What is expected — For the data below, restate word for word only the lines from the line containing "- DVE after" through the line containing "both claims first.", both ends included.
Dataset content Block Start
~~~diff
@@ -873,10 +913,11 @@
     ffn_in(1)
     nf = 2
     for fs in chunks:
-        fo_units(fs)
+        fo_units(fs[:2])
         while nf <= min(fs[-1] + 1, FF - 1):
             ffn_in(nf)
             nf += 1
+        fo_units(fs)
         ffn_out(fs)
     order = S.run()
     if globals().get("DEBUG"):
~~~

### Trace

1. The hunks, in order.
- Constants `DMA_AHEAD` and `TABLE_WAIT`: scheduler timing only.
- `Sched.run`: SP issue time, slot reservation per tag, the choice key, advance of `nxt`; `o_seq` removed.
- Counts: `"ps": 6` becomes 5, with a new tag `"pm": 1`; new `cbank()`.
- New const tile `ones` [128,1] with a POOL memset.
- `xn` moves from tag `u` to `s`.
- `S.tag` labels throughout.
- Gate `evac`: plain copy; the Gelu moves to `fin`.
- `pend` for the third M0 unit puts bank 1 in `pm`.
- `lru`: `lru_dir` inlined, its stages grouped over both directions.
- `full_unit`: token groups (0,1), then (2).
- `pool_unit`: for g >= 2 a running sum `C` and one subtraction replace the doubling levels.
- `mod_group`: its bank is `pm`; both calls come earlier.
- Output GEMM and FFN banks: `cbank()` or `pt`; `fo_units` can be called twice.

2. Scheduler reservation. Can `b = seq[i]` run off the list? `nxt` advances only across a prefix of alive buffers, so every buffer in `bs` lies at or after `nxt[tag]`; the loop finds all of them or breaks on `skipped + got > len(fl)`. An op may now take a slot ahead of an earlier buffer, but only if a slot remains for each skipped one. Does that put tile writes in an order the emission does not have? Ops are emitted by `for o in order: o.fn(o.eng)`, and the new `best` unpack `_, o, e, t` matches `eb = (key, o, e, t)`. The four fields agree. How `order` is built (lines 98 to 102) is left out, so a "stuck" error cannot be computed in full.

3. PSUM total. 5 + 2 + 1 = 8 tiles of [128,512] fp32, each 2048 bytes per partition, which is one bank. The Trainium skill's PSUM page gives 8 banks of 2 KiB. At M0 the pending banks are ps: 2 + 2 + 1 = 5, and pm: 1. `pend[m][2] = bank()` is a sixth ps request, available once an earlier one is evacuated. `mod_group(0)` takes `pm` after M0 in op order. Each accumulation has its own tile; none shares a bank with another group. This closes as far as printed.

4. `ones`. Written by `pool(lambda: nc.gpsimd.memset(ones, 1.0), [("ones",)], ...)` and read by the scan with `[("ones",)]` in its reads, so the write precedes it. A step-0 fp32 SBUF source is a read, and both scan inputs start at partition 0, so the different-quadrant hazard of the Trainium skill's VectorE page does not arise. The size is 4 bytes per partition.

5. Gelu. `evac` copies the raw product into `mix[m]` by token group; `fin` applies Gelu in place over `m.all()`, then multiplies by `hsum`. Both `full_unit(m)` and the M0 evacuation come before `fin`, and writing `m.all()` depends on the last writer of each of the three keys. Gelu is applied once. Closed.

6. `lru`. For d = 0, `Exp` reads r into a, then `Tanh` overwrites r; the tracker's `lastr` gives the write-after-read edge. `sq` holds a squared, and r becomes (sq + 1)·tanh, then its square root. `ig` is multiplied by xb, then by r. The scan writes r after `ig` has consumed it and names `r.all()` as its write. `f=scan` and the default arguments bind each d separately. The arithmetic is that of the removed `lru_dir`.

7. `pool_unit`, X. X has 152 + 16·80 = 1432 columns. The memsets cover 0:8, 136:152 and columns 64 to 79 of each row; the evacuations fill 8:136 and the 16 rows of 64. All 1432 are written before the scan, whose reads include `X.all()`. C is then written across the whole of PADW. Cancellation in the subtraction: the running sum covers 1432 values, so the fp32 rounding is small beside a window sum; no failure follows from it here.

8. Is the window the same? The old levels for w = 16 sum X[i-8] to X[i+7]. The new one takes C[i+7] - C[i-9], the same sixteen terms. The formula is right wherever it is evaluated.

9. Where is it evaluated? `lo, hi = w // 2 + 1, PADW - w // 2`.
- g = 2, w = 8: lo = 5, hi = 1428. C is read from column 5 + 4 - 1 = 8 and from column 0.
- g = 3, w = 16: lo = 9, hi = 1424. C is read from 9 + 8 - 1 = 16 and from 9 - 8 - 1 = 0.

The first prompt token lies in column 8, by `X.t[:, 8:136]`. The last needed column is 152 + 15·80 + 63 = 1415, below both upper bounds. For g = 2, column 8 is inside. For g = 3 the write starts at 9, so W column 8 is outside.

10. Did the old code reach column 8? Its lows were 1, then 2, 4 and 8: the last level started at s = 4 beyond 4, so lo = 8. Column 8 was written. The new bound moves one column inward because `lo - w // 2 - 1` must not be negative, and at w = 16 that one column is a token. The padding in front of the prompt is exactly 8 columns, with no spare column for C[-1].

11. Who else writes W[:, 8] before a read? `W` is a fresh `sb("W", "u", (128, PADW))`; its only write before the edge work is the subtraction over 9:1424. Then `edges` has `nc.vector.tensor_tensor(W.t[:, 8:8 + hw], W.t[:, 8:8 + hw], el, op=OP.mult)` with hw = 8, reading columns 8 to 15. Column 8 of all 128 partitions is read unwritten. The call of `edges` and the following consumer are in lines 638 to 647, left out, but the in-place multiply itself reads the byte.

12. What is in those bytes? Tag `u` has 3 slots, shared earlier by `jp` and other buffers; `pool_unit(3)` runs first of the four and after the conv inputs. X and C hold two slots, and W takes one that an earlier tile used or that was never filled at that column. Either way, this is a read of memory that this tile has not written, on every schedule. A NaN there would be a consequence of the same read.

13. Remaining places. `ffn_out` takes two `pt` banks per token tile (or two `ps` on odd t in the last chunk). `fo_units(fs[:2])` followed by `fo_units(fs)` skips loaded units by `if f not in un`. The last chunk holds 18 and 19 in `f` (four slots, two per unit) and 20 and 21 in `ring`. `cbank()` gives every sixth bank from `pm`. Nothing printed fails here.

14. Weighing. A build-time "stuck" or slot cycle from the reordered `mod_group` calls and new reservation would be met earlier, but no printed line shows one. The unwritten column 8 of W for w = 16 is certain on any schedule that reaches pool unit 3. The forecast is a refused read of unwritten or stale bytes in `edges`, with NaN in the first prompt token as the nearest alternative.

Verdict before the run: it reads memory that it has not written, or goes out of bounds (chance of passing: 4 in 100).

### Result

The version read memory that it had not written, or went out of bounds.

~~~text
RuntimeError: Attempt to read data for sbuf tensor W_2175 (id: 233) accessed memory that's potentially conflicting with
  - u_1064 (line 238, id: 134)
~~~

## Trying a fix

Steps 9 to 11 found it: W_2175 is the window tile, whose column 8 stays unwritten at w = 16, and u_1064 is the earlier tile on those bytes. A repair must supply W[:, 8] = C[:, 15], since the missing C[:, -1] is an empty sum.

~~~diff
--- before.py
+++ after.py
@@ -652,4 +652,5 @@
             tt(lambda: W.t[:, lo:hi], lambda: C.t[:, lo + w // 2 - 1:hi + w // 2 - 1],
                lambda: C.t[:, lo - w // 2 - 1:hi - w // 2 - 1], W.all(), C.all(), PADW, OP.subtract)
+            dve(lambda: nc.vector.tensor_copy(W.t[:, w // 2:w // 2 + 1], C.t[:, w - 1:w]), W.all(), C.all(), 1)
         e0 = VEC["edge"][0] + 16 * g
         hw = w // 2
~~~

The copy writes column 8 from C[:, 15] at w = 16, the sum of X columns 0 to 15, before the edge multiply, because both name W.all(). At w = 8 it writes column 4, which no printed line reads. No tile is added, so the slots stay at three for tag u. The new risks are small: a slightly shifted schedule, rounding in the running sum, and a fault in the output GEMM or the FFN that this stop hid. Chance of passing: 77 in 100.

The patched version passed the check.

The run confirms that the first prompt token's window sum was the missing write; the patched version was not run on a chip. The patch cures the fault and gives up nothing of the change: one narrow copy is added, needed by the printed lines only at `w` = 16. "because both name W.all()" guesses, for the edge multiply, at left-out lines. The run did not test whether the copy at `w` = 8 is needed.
Dataset content Block End
Dataset content Block Start
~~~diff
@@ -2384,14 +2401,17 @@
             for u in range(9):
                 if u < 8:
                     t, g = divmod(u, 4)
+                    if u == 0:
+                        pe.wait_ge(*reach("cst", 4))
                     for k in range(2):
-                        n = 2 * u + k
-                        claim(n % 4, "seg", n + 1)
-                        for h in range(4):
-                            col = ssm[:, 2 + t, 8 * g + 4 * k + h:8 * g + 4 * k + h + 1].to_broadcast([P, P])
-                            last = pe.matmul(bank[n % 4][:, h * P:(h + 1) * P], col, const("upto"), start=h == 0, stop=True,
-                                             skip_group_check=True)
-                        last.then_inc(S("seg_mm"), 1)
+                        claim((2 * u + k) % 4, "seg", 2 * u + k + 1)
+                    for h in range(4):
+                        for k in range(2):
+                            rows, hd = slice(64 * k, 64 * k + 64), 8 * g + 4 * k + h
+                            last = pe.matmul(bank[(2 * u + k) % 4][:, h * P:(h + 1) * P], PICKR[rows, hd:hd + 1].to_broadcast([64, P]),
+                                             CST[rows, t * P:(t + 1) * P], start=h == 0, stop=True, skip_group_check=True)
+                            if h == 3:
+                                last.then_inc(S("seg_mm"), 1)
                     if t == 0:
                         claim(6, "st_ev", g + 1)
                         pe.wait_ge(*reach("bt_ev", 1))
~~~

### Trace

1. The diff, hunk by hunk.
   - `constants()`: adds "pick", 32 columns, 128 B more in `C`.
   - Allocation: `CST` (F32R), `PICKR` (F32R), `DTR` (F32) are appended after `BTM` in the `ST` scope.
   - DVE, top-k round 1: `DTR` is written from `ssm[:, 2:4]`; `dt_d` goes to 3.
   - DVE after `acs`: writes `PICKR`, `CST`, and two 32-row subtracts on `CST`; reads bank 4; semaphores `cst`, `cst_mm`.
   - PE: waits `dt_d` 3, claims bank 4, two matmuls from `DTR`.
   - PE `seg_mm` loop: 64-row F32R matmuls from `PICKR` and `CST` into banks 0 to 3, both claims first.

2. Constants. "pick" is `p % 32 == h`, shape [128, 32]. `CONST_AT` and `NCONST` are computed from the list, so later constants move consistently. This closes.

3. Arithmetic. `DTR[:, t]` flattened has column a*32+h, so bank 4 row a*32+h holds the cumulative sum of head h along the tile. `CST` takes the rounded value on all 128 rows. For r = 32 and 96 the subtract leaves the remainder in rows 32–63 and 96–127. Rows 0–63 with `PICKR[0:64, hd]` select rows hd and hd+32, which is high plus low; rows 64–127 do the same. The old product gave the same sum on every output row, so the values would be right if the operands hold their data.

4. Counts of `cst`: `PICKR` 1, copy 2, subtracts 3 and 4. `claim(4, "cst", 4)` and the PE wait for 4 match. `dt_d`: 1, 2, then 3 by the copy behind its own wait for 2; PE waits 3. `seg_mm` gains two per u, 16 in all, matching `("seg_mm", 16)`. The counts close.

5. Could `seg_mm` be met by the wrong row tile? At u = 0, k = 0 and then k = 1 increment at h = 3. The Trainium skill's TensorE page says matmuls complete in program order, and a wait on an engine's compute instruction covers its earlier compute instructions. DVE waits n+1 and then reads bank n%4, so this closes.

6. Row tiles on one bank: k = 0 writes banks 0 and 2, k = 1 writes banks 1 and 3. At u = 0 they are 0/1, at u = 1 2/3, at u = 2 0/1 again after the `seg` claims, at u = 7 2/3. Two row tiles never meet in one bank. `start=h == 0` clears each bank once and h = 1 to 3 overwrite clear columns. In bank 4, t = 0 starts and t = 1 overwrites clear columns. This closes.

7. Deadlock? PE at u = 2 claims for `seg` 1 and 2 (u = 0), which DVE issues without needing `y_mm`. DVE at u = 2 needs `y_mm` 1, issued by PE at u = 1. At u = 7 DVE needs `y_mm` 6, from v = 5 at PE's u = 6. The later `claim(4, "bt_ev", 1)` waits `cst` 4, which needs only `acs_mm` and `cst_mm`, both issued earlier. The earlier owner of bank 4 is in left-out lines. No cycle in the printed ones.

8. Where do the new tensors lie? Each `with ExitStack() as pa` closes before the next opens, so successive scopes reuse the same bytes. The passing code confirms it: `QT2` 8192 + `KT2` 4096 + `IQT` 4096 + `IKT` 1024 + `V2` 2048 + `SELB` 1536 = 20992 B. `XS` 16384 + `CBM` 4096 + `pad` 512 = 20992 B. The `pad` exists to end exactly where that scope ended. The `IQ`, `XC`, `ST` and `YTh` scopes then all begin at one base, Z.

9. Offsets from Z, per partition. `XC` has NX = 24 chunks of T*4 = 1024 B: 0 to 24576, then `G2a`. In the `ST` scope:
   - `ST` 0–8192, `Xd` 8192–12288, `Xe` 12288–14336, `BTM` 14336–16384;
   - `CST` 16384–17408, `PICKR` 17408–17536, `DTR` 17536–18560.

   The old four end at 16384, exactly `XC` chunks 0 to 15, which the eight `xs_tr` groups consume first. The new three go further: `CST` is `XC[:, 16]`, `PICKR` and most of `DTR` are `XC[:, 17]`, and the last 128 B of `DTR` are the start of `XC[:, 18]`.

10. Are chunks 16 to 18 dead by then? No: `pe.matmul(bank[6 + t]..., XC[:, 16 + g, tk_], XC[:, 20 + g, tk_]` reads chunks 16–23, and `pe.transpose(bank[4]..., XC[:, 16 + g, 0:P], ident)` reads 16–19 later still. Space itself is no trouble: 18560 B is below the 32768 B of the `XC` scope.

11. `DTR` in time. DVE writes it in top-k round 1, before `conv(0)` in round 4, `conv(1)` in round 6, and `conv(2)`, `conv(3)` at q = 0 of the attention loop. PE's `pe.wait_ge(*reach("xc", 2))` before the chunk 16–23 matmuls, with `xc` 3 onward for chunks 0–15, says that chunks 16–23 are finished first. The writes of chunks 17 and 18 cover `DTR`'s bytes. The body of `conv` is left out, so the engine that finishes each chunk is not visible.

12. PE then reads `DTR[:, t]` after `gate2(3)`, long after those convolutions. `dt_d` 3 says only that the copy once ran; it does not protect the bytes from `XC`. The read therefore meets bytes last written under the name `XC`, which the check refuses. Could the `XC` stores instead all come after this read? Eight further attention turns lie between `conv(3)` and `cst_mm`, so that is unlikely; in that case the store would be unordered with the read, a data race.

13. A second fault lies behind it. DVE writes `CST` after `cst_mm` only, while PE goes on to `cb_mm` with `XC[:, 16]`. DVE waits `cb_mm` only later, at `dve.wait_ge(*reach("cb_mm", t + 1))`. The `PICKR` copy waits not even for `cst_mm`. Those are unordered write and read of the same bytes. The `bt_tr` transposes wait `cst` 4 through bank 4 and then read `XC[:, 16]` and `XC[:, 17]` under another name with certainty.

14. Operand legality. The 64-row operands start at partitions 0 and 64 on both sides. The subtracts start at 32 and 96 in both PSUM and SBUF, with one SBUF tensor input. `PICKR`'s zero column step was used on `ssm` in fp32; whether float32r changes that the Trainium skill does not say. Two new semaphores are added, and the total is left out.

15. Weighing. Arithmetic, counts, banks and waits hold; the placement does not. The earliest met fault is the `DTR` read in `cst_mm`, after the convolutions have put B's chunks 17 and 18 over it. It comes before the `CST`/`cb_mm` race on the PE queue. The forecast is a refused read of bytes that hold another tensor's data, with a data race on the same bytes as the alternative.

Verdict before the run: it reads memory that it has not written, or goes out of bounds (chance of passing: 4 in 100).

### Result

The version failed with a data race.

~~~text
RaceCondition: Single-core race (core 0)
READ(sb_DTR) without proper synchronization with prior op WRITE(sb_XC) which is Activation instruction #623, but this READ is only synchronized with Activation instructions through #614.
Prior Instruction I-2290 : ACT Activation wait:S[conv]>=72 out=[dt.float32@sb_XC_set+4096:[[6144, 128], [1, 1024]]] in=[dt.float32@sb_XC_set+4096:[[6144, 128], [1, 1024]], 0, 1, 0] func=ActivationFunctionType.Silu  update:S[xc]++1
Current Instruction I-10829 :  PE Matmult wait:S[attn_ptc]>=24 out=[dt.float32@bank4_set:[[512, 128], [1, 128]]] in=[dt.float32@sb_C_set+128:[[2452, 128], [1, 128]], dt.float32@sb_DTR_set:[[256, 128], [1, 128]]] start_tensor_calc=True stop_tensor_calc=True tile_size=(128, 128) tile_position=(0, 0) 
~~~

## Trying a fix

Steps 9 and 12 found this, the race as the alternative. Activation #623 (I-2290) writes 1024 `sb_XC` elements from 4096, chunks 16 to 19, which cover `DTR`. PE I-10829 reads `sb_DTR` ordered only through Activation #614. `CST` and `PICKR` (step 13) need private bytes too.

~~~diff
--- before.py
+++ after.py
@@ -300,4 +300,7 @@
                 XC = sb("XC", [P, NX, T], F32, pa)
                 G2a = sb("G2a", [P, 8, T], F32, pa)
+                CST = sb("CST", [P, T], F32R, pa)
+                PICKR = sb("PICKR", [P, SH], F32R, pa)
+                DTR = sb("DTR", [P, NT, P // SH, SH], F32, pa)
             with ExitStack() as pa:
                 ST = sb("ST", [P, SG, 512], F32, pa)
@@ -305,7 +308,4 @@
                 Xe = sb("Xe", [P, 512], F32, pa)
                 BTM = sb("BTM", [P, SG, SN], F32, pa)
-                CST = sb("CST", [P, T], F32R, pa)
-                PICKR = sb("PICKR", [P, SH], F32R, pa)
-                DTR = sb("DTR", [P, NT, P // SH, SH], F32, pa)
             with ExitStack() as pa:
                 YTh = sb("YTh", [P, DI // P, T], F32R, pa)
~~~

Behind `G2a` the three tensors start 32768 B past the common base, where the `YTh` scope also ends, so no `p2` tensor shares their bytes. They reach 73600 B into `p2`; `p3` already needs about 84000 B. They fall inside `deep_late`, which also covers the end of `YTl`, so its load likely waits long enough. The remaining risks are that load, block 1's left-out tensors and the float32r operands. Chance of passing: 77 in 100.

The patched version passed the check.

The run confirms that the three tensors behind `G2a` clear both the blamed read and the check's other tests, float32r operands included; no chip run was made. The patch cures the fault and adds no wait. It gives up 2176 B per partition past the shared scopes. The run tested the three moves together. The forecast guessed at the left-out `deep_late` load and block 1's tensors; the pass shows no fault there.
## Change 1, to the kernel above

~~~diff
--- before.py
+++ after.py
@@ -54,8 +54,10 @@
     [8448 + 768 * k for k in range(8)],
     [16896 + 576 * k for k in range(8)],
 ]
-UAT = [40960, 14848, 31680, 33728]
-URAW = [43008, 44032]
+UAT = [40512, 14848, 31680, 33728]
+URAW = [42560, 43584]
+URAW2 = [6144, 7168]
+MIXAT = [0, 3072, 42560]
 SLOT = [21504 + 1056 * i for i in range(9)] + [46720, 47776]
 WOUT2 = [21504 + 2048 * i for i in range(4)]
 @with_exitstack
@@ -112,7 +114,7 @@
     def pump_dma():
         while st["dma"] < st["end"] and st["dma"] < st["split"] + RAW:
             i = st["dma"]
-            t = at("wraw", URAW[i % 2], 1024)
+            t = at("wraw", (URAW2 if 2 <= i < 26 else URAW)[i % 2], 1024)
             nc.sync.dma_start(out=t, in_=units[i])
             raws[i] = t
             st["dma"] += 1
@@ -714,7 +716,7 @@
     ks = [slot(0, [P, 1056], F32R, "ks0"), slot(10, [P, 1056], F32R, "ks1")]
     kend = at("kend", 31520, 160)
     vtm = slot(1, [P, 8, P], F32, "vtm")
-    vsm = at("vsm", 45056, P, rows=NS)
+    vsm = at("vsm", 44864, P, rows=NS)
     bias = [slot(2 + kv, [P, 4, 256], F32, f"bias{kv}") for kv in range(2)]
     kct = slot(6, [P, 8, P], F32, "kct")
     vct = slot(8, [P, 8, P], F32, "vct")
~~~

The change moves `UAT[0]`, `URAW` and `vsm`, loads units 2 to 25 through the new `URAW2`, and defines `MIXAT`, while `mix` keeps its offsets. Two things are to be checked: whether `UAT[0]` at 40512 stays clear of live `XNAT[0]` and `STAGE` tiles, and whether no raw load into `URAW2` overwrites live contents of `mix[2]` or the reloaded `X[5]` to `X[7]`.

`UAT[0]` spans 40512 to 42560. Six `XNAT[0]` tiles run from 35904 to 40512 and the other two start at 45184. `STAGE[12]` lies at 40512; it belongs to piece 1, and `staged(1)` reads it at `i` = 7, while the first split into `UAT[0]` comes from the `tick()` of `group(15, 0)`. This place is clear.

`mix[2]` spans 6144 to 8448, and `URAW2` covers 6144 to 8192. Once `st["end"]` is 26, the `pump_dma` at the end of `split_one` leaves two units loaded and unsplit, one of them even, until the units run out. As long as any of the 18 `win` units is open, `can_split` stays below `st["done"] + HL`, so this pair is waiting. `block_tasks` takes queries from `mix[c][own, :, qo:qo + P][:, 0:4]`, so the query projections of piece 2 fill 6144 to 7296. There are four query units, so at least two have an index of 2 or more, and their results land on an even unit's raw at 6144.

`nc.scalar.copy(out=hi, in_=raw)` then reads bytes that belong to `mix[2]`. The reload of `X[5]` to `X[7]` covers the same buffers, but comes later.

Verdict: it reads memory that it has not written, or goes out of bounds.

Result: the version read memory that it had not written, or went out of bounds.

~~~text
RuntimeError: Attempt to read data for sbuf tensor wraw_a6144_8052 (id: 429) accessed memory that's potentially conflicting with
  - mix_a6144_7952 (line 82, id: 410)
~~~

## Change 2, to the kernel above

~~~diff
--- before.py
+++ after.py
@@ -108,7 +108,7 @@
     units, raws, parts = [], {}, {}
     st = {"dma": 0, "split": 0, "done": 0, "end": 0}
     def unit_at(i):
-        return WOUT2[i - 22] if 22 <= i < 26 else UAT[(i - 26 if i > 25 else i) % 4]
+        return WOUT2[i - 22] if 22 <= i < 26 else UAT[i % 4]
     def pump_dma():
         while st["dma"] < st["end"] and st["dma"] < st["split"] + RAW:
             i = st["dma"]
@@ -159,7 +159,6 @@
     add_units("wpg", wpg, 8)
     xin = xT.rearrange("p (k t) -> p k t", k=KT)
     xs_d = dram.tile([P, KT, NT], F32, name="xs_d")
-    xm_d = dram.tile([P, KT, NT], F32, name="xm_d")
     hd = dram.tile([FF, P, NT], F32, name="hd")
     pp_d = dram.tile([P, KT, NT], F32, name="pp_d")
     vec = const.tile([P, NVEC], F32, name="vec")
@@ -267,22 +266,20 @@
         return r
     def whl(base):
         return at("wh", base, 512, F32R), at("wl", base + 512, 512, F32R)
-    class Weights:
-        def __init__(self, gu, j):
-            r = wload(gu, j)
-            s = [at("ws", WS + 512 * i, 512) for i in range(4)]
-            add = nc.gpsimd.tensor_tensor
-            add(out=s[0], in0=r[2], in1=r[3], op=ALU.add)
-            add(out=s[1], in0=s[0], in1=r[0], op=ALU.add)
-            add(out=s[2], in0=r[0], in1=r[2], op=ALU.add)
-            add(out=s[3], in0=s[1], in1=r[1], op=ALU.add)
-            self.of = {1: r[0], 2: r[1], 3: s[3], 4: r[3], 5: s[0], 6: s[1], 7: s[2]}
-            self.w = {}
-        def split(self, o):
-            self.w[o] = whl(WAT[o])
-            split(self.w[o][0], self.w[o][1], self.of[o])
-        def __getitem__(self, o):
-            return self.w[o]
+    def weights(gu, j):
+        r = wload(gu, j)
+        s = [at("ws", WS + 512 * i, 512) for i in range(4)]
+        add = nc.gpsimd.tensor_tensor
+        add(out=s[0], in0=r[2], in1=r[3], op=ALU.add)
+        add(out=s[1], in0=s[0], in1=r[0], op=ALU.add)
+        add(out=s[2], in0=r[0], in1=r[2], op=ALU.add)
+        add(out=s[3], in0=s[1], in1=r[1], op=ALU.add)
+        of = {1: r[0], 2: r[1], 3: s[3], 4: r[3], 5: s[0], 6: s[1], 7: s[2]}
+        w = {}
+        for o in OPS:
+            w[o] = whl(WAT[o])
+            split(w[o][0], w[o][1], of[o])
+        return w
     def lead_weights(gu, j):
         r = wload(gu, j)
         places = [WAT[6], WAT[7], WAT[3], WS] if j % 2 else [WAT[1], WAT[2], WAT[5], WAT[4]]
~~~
Dataset content Block End
Dataset content Block Start
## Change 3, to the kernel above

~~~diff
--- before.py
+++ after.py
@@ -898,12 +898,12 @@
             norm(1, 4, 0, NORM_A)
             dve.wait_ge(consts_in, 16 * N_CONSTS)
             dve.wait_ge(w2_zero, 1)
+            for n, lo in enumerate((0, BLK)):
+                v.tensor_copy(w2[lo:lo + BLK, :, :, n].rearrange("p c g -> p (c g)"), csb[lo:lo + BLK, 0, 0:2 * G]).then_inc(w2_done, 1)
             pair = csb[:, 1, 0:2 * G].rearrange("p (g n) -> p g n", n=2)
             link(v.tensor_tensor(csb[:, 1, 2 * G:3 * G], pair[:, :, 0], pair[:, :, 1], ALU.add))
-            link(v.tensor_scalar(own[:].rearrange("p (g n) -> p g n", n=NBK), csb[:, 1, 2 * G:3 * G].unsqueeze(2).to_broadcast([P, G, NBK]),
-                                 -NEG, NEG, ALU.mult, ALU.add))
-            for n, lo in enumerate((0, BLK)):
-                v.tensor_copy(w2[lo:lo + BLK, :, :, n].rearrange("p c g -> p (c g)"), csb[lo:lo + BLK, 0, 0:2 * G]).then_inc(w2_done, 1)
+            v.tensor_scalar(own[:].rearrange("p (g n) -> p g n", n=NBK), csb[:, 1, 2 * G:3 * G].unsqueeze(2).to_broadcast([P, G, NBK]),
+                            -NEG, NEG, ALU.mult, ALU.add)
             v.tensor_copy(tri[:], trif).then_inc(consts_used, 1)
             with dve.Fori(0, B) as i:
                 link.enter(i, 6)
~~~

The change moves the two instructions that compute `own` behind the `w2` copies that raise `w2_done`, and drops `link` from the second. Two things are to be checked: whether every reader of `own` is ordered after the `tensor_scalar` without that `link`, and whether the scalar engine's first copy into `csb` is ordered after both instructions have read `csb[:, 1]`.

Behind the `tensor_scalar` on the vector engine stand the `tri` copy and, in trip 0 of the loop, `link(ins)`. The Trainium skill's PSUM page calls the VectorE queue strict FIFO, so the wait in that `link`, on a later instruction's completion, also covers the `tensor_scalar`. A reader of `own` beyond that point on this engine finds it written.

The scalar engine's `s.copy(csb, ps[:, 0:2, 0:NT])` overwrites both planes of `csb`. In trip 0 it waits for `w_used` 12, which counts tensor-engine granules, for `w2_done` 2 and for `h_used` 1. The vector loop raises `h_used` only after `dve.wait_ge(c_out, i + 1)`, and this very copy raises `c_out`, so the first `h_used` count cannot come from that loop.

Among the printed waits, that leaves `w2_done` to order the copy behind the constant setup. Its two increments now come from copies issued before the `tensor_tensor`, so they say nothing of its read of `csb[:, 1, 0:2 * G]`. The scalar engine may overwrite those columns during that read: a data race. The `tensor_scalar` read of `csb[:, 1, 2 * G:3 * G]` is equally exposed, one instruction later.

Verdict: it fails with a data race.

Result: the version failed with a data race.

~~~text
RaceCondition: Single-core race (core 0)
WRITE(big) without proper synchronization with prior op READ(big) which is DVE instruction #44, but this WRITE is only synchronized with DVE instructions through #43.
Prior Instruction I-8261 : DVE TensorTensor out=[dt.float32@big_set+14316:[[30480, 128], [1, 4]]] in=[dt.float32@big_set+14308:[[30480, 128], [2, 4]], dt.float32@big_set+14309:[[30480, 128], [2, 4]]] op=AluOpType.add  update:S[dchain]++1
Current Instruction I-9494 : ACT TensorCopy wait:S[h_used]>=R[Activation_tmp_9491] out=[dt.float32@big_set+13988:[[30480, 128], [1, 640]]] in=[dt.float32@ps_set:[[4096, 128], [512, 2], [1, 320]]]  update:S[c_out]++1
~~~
Dataset content Block End
Response for this exercise —
   - DVE after `acs`: writes `PICKR`, `CST`, and two 32-row subtracts on `CST`; reads bank 4; semaphores `cst`, `cst_mm`.
   - PE: waits `dt_d` 3, claims bank 4, two matmuls from `DTR`.
   - PE `seg_mm` loop: 64-row F32R matmuls from `PICKR` and `CST` into banks 0 to 3, both claims first.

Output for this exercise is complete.